• _Problem description_
Copy out the entries below exactly as they stand, but only from the line containing "# A change to a kernel" through the line containing "B_HEADS = 4".

[Data extract Boundary: Start]

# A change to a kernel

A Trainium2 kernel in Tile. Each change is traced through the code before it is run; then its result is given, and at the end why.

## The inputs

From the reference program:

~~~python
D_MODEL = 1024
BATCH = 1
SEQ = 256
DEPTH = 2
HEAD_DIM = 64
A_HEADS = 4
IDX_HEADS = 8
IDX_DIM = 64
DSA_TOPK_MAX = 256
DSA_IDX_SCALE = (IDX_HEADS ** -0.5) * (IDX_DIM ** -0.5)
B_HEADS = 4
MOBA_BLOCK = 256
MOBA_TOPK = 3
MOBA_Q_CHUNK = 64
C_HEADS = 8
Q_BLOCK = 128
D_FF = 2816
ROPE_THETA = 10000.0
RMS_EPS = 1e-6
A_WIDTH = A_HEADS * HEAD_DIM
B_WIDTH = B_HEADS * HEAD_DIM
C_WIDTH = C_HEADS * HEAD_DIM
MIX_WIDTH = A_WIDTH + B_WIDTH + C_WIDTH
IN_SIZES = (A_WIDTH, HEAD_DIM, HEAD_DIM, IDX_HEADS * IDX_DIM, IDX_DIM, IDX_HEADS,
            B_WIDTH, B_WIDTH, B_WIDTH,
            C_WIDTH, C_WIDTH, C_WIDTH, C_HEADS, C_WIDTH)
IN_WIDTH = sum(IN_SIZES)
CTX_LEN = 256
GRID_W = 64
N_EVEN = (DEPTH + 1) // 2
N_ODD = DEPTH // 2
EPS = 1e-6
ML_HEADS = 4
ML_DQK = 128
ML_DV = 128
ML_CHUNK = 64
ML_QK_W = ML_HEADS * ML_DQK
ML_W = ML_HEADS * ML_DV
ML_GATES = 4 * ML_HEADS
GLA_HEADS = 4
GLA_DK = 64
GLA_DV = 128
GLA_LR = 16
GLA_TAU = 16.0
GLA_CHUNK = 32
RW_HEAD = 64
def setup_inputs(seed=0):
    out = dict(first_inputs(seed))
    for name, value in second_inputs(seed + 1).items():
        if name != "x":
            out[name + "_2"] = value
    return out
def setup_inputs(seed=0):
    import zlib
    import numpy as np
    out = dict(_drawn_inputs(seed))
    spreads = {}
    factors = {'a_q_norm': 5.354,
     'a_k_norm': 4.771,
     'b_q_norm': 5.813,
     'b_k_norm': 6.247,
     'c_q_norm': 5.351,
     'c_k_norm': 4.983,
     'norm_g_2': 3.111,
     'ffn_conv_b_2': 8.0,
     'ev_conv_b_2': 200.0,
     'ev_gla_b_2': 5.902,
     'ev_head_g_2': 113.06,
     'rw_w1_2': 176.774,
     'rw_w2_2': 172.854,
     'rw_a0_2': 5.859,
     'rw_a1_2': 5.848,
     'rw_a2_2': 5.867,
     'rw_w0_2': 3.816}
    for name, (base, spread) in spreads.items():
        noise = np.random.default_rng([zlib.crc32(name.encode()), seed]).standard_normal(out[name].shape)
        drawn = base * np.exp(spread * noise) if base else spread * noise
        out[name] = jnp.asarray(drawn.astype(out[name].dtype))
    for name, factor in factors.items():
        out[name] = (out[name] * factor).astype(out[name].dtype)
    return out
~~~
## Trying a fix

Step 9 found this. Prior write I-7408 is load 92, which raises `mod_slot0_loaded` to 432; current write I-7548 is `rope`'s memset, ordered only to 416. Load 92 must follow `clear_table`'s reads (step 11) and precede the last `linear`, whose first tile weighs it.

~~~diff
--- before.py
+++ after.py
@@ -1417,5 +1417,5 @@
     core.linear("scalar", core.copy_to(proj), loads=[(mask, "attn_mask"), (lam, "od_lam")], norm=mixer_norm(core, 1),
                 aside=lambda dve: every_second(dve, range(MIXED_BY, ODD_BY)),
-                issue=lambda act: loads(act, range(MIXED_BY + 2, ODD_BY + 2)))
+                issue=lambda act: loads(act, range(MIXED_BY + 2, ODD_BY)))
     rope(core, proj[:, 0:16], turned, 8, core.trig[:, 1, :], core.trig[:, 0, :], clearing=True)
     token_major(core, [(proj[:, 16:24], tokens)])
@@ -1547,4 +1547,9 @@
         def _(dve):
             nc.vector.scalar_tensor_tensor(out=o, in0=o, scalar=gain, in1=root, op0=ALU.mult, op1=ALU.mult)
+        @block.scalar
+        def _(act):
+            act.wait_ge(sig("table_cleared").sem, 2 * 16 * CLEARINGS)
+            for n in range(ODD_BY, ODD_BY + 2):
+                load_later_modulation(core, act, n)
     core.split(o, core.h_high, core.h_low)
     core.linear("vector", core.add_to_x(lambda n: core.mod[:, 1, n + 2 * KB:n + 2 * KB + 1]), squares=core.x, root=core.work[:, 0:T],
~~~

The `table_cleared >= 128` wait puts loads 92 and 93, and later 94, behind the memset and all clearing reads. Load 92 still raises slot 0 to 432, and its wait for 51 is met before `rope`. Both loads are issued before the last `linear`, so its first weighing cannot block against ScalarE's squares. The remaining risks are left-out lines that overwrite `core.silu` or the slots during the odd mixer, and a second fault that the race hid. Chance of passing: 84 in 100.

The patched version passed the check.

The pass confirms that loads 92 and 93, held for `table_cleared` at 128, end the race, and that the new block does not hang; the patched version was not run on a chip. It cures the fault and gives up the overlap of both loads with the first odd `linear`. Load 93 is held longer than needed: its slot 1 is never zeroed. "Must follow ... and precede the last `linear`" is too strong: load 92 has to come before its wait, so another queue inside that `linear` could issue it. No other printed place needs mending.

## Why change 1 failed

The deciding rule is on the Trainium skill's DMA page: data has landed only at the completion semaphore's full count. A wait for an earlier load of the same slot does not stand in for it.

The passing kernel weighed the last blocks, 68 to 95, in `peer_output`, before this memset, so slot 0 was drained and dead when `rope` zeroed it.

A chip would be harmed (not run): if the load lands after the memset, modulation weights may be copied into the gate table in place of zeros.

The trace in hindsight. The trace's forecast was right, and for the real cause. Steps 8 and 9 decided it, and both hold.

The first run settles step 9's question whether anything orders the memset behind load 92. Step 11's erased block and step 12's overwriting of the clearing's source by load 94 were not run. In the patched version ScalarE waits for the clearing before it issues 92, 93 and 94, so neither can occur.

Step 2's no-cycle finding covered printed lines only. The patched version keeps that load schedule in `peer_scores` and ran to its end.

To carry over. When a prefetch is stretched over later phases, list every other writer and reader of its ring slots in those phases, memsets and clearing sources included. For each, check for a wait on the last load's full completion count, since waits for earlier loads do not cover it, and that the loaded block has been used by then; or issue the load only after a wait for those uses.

[Data extract Boundary: End]
[Data extract Boundary: Start]

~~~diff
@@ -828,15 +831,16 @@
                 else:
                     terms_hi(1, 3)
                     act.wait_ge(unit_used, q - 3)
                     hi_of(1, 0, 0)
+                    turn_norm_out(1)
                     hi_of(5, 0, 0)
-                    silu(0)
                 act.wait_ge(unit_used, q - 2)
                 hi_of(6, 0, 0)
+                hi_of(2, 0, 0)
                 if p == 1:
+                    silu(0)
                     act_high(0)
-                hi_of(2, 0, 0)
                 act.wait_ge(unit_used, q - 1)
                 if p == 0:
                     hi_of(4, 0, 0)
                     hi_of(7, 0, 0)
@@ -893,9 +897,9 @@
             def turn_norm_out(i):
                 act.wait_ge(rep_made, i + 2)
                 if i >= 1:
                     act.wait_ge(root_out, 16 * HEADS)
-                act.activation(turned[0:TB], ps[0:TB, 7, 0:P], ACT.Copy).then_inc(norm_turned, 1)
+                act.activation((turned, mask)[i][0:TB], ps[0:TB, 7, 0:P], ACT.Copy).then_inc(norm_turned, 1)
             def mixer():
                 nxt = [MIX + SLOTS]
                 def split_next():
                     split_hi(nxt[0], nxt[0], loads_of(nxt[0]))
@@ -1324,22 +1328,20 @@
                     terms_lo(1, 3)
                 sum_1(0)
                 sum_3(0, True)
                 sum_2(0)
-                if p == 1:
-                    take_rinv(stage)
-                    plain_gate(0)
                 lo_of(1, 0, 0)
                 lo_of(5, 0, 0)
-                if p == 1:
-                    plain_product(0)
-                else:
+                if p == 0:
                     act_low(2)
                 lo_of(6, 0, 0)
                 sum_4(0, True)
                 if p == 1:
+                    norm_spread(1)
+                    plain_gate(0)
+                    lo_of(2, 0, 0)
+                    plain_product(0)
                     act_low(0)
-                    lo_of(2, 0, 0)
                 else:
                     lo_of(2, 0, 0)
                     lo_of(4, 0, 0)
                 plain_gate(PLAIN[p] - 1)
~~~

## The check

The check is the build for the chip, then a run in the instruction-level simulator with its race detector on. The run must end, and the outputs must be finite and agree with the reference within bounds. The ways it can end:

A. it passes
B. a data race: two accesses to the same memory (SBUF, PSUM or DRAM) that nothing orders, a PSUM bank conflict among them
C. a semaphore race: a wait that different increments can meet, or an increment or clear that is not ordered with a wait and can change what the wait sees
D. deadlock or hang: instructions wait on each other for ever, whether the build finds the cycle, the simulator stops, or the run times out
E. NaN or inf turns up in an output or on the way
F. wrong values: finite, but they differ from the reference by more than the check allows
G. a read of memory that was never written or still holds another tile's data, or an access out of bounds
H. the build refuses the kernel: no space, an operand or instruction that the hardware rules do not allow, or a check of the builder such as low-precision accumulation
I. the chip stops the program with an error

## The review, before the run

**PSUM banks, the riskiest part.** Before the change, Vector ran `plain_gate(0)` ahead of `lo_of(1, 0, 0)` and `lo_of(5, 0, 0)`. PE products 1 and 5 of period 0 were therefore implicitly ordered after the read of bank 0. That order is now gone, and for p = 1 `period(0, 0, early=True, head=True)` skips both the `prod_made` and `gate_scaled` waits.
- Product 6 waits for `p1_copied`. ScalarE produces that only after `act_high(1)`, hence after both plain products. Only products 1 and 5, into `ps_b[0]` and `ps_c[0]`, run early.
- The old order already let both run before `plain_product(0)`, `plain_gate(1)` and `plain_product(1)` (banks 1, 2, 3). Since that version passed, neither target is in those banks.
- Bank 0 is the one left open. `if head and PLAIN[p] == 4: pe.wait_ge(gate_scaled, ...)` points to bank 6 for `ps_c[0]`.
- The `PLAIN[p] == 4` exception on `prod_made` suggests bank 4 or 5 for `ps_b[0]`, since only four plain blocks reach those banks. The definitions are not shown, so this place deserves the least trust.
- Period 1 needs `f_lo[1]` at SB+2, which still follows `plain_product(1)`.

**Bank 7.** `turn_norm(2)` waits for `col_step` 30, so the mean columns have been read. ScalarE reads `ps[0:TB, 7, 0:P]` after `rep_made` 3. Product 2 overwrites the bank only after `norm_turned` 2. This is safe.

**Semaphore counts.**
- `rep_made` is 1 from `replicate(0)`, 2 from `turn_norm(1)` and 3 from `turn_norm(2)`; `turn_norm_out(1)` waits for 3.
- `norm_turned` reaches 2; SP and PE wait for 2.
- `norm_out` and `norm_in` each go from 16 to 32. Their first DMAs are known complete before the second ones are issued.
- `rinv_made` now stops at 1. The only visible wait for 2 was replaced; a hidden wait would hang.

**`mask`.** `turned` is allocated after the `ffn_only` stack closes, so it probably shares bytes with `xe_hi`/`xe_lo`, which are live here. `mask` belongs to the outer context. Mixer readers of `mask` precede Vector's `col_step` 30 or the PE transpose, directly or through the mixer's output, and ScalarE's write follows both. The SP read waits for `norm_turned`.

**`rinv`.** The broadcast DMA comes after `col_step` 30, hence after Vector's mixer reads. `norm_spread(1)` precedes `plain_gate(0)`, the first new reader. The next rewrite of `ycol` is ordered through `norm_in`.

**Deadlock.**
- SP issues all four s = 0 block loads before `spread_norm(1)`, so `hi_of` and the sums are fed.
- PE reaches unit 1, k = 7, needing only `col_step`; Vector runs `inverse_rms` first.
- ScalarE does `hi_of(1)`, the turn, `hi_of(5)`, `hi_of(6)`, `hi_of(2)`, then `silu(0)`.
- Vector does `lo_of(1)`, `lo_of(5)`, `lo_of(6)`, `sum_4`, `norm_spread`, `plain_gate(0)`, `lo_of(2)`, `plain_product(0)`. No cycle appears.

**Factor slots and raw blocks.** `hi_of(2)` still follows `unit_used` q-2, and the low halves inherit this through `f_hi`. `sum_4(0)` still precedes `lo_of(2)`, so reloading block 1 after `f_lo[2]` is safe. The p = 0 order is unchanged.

[Data extract Boundary: End]

• _Answer to this problem_
# A change to a kernel

A Trainium2 kernel in Tile. Each change is traced through the code before it is run; then its result is given, and at the end why.

## The inputs

From the reference program:

~~~python
D_MODEL = 1024
BATCH = 1
SEQ = 256
DEPTH = 2
HEAD_DIM = 64
A_HEADS = 4
IDX_HEADS = 8
IDX_DIM = 64
DSA_TOPK_MAX = 256
DSA_IDX_SCALE = (IDX_HEADS ** -0.5) * (IDX_DIM ** -0.5)
B_HEADS = 4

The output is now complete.